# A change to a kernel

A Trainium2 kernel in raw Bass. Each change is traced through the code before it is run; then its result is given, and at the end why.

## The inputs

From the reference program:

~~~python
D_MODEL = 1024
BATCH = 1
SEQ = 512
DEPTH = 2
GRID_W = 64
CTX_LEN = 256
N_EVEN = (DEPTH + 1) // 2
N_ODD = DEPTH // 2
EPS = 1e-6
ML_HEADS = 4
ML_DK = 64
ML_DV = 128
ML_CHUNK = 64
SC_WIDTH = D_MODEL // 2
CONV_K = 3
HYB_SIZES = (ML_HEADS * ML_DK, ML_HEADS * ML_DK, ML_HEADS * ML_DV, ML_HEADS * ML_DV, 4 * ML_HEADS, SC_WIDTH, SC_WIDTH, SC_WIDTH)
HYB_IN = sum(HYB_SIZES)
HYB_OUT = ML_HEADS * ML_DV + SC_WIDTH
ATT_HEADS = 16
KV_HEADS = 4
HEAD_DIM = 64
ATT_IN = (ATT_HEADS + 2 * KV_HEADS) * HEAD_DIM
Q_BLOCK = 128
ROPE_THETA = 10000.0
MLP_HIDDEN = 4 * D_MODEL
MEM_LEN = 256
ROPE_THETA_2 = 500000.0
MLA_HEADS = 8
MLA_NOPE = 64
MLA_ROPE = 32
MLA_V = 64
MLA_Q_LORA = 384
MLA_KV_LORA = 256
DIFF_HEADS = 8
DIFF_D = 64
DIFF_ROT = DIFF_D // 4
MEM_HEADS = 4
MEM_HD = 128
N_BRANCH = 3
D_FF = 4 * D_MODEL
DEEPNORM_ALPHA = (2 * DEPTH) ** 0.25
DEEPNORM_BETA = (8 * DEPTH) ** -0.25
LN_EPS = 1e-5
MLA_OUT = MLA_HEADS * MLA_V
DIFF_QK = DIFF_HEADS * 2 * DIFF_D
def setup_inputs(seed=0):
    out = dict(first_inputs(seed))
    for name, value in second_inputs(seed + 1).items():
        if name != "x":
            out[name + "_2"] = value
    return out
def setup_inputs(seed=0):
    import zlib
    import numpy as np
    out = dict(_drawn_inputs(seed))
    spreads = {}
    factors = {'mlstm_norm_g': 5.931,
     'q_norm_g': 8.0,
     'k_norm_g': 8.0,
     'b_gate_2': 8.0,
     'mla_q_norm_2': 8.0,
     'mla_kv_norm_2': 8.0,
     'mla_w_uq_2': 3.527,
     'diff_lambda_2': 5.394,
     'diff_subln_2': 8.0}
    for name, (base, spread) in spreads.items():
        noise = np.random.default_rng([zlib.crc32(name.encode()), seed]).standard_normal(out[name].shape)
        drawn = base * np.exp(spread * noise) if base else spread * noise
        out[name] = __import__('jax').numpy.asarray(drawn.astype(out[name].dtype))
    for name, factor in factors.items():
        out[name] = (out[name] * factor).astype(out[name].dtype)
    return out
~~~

» Work to be completed
Beginning with the line that holds "MLA_ROPE = 32" and ending with the last line of the material, output each line exactly and nothing beyond them.

» Reply
MLA_ROPE = 32
MLA_V = 64
MLA_Q_LORA = 384
MLA_KV_LORA = 256
DIFF_HEADS = 8
DIFF_D = 64
DIFF_ROT = DIFF_D // 4
MEM_HEADS = 4
MEM_HD = 128
N_BRANCH = 3
D_FF = 4 * D_MODEL
DEEPNORM_ALPHA = (2 * DEPTH) ** 0.25
DEEPNORM_BETA = (8 * DEPTH) ** -0.25
LN_EPS = 1e-5
MLA_OUT = MLA_HEADS * MLA_V
DIFF_QK = DIFF_HEADS * 2 * DIFF_D
def setup_inputs(seed=0):
    out = dict(first_inputs(seed))
    for name, value in second_inputs(seed + 1).items():
        if name != "x":
            out[name + "_2"] = value
    return out
def setup_inputs(seed=0):
    import zlib
    import numpy as np
    out = dict(_drawn_inputs(seed))
    spreads = {}
    factors = {'mlstm_norm_g': 5.931,
     'q_norm_g': 8.0,
     'k_norm_g': 8.0,
     'b_gate_2': 8.0,
     'mla_q_norm_2': 8.0,
     'mla_kv_norm_2': 8.0,
     'mla_w_uq_2': 3.527,
     'diff_lambda_2': 5.394,
     'diff_subln_2': 8.0}
    for name, (base, spread) in spreads.items():
        noise = np.random.default_rng([zlib.crc32(name.encode()), seed]).standard_normal(out[name].shape)
        drawn = base * np.exp(spread * noise) if base else spread * noise
        out[name] = __import__('jax').numpy.asarray(drawn.astype(out[name].dtype))
    for name, factor in factors.items():
        out[name] = (out[name] * factor).astype(out[name].dtype)
    return out
~~~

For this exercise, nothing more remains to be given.